Stored data entries
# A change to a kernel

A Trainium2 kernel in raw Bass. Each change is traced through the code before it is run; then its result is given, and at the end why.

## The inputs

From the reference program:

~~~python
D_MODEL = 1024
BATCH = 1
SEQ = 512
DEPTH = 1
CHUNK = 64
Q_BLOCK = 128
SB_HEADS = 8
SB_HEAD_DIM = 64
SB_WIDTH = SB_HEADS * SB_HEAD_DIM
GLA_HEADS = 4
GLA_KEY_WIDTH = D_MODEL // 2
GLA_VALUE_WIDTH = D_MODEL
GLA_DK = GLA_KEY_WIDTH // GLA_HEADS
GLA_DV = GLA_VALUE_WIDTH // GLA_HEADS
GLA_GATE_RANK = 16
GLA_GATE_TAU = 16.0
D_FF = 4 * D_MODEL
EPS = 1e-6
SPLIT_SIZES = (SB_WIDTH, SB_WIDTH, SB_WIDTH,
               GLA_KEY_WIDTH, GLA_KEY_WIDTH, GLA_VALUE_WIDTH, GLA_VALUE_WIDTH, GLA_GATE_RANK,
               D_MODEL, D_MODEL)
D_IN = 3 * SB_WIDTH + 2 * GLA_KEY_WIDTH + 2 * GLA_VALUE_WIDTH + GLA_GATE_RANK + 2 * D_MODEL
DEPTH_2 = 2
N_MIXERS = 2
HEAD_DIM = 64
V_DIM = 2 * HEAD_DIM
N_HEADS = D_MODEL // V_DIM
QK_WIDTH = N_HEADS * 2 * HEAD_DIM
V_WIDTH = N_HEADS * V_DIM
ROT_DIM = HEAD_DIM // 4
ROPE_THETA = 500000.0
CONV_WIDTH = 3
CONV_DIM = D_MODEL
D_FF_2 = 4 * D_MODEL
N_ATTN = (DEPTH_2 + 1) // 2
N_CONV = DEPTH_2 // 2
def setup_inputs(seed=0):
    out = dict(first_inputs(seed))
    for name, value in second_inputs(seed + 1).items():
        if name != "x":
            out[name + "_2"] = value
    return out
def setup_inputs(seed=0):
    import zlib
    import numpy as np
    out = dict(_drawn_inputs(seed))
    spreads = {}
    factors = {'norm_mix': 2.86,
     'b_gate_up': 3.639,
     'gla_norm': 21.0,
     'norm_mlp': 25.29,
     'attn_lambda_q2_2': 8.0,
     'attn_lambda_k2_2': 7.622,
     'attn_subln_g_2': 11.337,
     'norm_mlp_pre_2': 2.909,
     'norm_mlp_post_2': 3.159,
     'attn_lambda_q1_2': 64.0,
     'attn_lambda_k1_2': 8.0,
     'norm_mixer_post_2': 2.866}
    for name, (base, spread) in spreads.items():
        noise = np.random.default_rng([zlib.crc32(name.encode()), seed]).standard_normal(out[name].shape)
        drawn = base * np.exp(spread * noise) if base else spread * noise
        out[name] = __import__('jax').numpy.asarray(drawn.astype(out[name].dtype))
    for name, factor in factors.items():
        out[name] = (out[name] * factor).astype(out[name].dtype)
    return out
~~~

Instructions to follow
Show every line in the entries above that contains the string "name".

Output of the task
    for name, value in second_inputs(seed + 1).items():
        if name != "x":
            out[name + "_2"] = value
    for name, (base, spread) in spreads.items():
        noise = np.random.default_rng([zlib.crc32(name.encode()), seed]).standard_normal(out[name].shape)
        out[name] = __import__('jax').numpy.asarray(drawn.astype(out[name].dtype))
    for name, factor in factors.items():
        out[name] = (out[name] * factor).astype(out[name].dtype)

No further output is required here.